ASSIGNMENT – Please output exactly the part of the records below that opens with the line containing "t_pad = jnp.concatenate([t, jnp.zeros((1, D), t.dtype)], axis=0)" and closes with the line containing "nrm((D_MODEL, 2 *", both lines included, and nothing else.

DATA –
==*==

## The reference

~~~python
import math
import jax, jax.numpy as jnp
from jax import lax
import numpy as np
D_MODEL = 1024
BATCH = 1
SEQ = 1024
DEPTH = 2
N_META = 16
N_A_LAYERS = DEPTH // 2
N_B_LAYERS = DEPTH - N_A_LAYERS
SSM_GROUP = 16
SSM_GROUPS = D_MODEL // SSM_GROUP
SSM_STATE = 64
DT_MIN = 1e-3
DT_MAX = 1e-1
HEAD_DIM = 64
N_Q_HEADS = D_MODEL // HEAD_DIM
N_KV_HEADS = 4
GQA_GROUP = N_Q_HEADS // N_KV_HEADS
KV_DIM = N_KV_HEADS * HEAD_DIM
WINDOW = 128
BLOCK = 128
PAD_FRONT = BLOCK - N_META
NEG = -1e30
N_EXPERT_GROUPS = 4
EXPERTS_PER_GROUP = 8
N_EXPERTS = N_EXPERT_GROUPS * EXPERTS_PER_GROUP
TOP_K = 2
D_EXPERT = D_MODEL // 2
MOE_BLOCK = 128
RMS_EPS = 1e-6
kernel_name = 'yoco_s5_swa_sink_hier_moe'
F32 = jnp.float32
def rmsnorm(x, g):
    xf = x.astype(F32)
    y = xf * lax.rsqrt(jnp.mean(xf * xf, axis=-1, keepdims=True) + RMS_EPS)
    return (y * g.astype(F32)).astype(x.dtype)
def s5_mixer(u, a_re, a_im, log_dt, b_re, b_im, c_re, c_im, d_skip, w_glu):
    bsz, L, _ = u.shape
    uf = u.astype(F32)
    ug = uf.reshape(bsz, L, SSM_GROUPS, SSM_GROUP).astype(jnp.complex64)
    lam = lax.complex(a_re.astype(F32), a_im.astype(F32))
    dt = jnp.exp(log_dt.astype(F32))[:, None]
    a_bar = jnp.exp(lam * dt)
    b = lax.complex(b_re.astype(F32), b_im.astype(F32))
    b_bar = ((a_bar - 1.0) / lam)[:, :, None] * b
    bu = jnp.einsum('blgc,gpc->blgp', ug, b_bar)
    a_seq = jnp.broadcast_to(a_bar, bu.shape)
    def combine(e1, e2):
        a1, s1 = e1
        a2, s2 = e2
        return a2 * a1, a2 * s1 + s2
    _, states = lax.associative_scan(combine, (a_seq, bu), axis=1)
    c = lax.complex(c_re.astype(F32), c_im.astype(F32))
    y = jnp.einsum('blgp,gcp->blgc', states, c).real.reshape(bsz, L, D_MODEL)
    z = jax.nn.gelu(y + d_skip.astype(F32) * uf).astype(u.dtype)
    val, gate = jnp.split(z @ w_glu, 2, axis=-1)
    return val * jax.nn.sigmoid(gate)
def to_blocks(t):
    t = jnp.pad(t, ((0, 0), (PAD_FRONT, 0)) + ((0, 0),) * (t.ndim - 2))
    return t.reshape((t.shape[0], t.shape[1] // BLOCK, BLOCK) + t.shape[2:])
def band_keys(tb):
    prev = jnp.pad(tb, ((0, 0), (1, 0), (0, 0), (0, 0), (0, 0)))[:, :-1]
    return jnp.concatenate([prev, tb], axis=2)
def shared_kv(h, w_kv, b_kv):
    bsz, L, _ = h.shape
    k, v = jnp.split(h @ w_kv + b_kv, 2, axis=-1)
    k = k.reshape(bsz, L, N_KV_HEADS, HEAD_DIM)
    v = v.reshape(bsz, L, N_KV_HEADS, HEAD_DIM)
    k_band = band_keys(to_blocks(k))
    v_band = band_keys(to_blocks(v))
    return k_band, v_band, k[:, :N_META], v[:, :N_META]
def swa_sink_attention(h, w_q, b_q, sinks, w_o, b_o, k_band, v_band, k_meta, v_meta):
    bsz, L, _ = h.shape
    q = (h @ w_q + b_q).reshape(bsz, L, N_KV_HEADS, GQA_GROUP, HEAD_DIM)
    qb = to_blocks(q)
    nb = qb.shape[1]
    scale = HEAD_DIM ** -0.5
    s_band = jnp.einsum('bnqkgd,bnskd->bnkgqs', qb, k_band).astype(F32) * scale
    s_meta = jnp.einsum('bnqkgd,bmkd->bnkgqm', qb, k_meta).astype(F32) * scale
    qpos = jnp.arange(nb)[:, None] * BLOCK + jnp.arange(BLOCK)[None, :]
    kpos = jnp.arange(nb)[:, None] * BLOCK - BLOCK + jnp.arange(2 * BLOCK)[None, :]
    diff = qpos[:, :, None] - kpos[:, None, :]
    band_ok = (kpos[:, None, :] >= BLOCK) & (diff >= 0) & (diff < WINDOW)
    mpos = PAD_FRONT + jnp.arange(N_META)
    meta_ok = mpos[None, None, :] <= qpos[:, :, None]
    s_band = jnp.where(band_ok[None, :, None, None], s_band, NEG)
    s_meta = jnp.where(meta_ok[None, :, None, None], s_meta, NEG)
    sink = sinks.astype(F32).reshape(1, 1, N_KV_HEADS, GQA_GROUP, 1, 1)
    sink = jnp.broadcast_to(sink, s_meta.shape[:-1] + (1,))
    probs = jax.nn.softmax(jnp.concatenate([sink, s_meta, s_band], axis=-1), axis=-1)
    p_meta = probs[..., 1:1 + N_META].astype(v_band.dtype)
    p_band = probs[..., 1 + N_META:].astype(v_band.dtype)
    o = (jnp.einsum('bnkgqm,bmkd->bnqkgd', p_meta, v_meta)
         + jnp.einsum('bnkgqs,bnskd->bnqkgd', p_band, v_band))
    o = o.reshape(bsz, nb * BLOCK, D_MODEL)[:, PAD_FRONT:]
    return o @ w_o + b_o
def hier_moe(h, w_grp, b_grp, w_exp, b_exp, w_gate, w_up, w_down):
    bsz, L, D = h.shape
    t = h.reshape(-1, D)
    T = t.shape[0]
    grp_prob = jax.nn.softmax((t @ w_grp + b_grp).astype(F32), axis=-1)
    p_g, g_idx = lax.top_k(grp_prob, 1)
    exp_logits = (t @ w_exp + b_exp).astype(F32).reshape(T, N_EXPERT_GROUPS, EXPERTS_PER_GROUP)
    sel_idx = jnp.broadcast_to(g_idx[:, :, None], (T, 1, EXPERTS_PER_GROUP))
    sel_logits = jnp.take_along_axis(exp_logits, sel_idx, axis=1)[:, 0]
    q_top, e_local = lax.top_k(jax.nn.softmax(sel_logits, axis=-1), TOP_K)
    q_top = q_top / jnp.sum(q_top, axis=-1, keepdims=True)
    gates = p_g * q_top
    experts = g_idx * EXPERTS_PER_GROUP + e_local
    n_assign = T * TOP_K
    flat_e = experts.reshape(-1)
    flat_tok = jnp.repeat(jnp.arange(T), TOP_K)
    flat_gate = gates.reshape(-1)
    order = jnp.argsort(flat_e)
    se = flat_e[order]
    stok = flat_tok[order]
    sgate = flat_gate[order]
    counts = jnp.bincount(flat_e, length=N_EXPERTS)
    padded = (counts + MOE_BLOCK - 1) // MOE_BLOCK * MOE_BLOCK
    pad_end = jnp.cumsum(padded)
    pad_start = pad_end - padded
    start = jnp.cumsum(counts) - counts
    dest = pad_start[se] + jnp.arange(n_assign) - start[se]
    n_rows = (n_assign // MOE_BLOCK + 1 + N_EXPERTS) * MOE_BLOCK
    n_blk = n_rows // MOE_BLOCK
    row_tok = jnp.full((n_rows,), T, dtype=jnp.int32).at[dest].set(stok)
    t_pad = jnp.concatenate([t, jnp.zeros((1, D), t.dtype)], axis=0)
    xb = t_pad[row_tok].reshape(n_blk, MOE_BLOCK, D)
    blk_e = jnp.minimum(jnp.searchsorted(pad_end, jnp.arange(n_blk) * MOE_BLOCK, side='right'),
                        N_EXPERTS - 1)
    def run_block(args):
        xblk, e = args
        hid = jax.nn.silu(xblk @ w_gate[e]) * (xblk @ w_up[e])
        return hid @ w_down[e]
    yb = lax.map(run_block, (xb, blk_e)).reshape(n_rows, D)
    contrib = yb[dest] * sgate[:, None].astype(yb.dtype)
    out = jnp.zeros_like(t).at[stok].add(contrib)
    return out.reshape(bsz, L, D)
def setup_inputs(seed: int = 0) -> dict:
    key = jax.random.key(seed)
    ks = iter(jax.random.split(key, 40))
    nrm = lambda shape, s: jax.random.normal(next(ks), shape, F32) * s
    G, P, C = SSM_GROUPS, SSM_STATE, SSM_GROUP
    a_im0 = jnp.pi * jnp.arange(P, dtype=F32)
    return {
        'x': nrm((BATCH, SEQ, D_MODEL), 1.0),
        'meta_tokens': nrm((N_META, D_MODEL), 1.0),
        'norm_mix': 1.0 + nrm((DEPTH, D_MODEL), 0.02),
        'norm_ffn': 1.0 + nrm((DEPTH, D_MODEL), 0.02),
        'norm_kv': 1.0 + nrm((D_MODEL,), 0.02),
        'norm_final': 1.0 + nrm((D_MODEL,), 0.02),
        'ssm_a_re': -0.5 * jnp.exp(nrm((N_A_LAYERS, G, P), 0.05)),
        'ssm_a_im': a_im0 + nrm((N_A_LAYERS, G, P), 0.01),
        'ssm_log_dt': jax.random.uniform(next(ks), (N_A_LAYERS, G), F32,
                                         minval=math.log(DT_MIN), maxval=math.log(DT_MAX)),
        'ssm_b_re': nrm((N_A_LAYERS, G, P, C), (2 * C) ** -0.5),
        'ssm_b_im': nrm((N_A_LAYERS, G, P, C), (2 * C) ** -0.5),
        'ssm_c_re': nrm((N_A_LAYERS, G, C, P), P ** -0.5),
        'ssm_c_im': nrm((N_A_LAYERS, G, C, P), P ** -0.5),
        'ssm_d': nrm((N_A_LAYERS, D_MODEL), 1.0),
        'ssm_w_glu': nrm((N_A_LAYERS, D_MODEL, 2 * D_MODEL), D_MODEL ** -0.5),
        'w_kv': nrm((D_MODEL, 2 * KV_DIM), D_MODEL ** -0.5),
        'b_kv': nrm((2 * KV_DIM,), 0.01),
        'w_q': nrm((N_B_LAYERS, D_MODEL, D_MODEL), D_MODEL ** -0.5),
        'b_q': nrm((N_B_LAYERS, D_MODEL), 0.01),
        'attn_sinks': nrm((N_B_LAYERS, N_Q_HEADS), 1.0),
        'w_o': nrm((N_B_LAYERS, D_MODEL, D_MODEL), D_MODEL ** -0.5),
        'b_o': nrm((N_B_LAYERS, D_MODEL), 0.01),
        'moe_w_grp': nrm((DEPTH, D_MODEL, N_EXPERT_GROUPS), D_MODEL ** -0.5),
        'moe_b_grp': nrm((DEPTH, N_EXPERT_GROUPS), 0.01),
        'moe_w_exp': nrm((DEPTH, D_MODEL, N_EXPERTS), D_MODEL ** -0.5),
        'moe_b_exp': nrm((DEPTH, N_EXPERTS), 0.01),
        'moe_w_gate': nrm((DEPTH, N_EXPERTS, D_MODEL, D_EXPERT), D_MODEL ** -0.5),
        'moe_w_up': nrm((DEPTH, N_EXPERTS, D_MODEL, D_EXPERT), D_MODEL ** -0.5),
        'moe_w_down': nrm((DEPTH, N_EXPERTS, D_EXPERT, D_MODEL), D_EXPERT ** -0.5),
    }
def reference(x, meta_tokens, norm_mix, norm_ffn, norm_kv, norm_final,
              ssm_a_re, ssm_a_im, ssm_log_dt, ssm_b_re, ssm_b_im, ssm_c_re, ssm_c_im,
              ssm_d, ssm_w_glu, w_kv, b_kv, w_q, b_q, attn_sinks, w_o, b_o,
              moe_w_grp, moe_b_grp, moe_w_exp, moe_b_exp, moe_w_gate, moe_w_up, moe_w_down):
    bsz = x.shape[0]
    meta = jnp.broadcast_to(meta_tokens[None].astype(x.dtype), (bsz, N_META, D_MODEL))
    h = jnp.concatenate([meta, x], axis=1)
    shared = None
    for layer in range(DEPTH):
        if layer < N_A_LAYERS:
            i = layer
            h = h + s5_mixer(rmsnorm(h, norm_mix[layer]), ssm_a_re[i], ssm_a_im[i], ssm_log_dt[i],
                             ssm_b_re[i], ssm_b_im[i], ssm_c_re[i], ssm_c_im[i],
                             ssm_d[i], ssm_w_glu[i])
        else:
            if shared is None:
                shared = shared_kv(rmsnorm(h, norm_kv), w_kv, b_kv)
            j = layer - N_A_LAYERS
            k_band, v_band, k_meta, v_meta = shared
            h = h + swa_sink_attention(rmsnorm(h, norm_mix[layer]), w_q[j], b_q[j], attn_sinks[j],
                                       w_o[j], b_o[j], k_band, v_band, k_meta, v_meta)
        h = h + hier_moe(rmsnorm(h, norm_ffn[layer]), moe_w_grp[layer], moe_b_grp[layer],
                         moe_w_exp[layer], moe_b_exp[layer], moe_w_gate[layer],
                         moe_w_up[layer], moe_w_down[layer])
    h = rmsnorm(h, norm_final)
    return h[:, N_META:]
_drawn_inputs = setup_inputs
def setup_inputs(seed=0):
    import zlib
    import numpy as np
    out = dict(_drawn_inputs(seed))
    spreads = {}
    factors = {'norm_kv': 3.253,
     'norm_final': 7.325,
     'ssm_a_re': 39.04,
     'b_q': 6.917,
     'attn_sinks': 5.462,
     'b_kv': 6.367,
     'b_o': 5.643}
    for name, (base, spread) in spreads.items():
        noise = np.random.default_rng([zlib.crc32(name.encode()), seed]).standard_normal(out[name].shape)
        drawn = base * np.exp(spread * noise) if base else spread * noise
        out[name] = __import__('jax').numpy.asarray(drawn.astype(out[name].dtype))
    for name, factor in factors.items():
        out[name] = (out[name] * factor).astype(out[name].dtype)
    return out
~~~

==*==

RESULT FOR THIS TASK –
    t_pad = jnp.concatenate([t, jnp.zeros((1, D), t.dtype)], axis=0)
    xb = t_pad[row_tok].reshape(n_blk, MOE_BLOCK, D)
    blk_e = jnp.minimum(jnp.searchsorted(pad_end, jnp.arange(n_blk) * MOE_BLOCK, side='right'),
                        N_EXPERTS - 1)
    def run_block(args):
        xblk, e = args
        hid = jax.nn.silu(xblk @ w_gate[e]) * (xblk @ w_up[e])
        return hid @ w_down[e]
    yb = lax.map(run_block, (xb, blk_e)).reshape(n_rows, D)
    contrib = yb[dest] * sgate[:, None].astype(yb.dtype)
    out = jnp.zeros_like(t).at[stok].add(contrib)
    return out.reshape(bsz, L, D)
def setup_inputs(seed: int = 0) -> dict:
    key = jax.random.key(seed)
    ks = iter(jax.random.split(key, 40))
    nrm = lambda shape, s: jax.random.normal(next(ks), shape, F32) * s
    G, P, C = SSM_GROUPS, SSM_STATE, SSM_GROUP
    a_im0 = jnp.pi * jnp.arange(P, dtype=F32)
    return {
        'x': nrm((BATCH, SEQ, D_MODEL), 1.0),
        'meta_tokens': nrm((N_META, D_MODEL), 1.0),
        'norm_mix': 1.0 + nrm((DEPTH, D_MODEL), 0.02),
        'norm_ffn': 1.0 + nrm((DEPTH, D_MODEL), 0.02),
        'norm_kv': 1.0 + nrm((D_MODEL,), 0.02),
        'norm_final': 1.0 + nrm((D_MODEL,), 0.02),
        'ssm_a_re': -0.5 * jnp.exp(nrm((N_A_LAYERS, G, P), 0.05)),
        'ssm_a_im': a_im0 + nrm((N_A_LAYERS, G, P), 0.01),
        'ssm_log_dt': jax.random.uniform(next(ks), (N_A_LAYERS, G), F32,
                                         minval=math.log(DT_MIN), maxval=math.log(DT_MAX)),
        'ssm_b_re': nrm((N_A_LAYERS, G, P, C), (2 * C) ** -0.5),
        'ssm_b_im': nrm((N_A_LAYERS, G, P, C), (2 * C) ** -0.5),
        'ssm_c_re': nrm((N_A_LAYERS, G, C, P), P ** -0.5),
        'ssm_c_im': nrm((N_A_LAYERS, G, C, P), P ** -0.5),
        'ssm_d': nrm((N_A_LAYERS, D_MODEL), 1.0),
        'ssm_w_glu': nrm((N_A_LAYERS, D_MODEL, 2 * D_MODEL), D_MODEL ** -0.5),
        'w_kv': nrm((D_MODEL, 2 * KV_DIM), D_MODEL ** -0.5),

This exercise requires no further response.